→ **Activity**
Up to and including the line that contains "The weak place", return every line from the start of the data, unchanged.

** Opening Task inputs block **

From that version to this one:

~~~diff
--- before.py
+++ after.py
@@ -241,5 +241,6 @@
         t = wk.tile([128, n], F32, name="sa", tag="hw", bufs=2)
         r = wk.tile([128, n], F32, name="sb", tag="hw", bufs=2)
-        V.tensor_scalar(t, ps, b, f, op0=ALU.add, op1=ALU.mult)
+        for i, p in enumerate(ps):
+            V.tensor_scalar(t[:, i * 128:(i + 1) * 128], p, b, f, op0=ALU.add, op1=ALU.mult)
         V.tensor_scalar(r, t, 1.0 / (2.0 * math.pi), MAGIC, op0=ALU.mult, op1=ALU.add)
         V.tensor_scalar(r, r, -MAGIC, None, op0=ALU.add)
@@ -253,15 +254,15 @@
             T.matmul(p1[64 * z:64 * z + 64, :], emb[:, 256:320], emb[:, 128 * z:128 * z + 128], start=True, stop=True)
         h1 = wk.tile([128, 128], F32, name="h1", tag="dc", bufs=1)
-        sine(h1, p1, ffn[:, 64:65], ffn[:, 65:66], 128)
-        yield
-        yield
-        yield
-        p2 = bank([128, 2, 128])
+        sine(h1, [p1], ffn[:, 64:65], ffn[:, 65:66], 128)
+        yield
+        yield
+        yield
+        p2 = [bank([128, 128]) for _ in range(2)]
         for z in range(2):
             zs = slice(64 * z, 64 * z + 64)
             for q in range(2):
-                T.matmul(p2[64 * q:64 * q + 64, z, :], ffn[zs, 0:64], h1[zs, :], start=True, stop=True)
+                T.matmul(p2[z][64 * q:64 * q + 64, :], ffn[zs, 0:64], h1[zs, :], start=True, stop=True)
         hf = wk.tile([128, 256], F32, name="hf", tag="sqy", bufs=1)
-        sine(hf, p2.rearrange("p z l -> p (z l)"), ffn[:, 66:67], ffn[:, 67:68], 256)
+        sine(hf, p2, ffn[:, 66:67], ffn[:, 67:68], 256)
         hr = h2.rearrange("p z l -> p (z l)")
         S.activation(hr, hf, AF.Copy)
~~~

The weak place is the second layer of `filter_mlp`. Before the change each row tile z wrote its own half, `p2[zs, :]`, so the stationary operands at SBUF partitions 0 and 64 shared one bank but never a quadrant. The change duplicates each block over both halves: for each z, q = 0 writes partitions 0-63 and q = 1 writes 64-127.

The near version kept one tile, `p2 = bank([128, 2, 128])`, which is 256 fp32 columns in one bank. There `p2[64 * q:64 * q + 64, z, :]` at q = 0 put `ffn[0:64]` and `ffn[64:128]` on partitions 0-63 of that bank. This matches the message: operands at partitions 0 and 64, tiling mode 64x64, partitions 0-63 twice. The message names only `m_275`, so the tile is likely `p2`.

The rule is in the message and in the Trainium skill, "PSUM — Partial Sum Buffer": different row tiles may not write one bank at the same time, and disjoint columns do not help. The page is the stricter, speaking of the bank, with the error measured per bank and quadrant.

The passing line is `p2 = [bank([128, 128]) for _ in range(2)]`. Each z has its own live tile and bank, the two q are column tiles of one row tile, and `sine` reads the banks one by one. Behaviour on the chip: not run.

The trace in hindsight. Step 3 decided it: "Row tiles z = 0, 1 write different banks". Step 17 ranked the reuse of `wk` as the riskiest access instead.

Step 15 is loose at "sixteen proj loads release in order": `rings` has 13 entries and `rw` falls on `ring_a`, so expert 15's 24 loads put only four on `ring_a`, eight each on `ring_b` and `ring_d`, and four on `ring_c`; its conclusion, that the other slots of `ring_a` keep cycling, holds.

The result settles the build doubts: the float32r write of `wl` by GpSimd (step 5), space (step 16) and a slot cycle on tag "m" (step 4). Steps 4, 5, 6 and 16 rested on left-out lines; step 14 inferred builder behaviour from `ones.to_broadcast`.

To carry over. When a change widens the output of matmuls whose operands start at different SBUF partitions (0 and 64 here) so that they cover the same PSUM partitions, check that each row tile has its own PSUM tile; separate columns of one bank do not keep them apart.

** Closing Task inputs block **

→ **Exercise result**
From that version to this one:

~~~diff
--- before.py
+++ after.py
@@ -241,5 +241,6 @@
         t = wk.tile([128, n], F32, name="sa", tag="hw", bufs=2)
         r = wk.tile([128, n], F32, name="sb", tag="hw", bufs=2)
-        V.tensor_scalar(t, ps, b, f, op0=ALU.add, op1=ALU.mult)
+        for i, p in enumerate(ps):
+            V.tensor_scalar(t[:, i * 128:(i + 1) * 128], p, b, f, op0=ALU.add, op1=ALU.mult)
         V.tensor_scalar(r, t, 1.0 / (2.0 * math.pi), MAGIC, op0=ALU.mult, op1=ALU.add)
         V.tensor_scalar(r, r, -MAGIC, None, op0=ALU.add)
@@ -253,15 +254,15 @@
             T.matmul(p1[64 * z:64 * z + 64, :], emb[:, 256:320], emb[:, 128 * z:128 * z + 128], start=True, stop=True)
         h1 = wk.tile([128, 128], F32, name="h1", tag="dc", bufs=1)
-        sine(h1, p1, ffn[:, 64:65], ffn[:, 65:66], 128)
-        yield
-        yield
-        yield
-        p2 = bank([128, 2, 128])
+        sine(h1, [p1], ffn[:, 64:65], ffn[:, 65:66], 128)
+        yield
+        yield
+        yield
+        p2 = [bank([128, 128]) for _ in range(2)]
         for z in range(2):
             zs = slice(64 * z, 64 * z + 64)
             for q in range(2):
-                T.matmul(p2[64 * q:64 * q + 64, z, :], ffn[zs, 0:64], h1[zs, :], start=True, stop=True)
+                T.matmul(p2[z][64 * q:64 * q + 64, :], ffn[zs, 0:64], h1[zs, :], start=True, stop=True)
         hf = wk.tile([128, 256], F32, name="hf", tag="sqy", bufs=1)
-        sine(hf, p2.rearrange("p z l -> p (z l)"), ffn[:, 66:67], ffn[:, 67:68], 256)
+        sine(hf, p2, ffn[:, 66:67], ffn[:, 67:68], 256)
         hr = h2.rearrange("p z l -> p (z l)")
         S.activation(hr, hf, AF.Copy)
~~~

The weak place is the second layer of `filter_mlp`. Before the change each row tile z wrote its own half, `p2[zs, :]`, so the stationary operands at SBUF partitions 0 and 64 shared one bank but never a quadrant. The change duplicates each block over both halves: for each z, q = 0 writes partitions 0-63 and q = 1 writes 64-127.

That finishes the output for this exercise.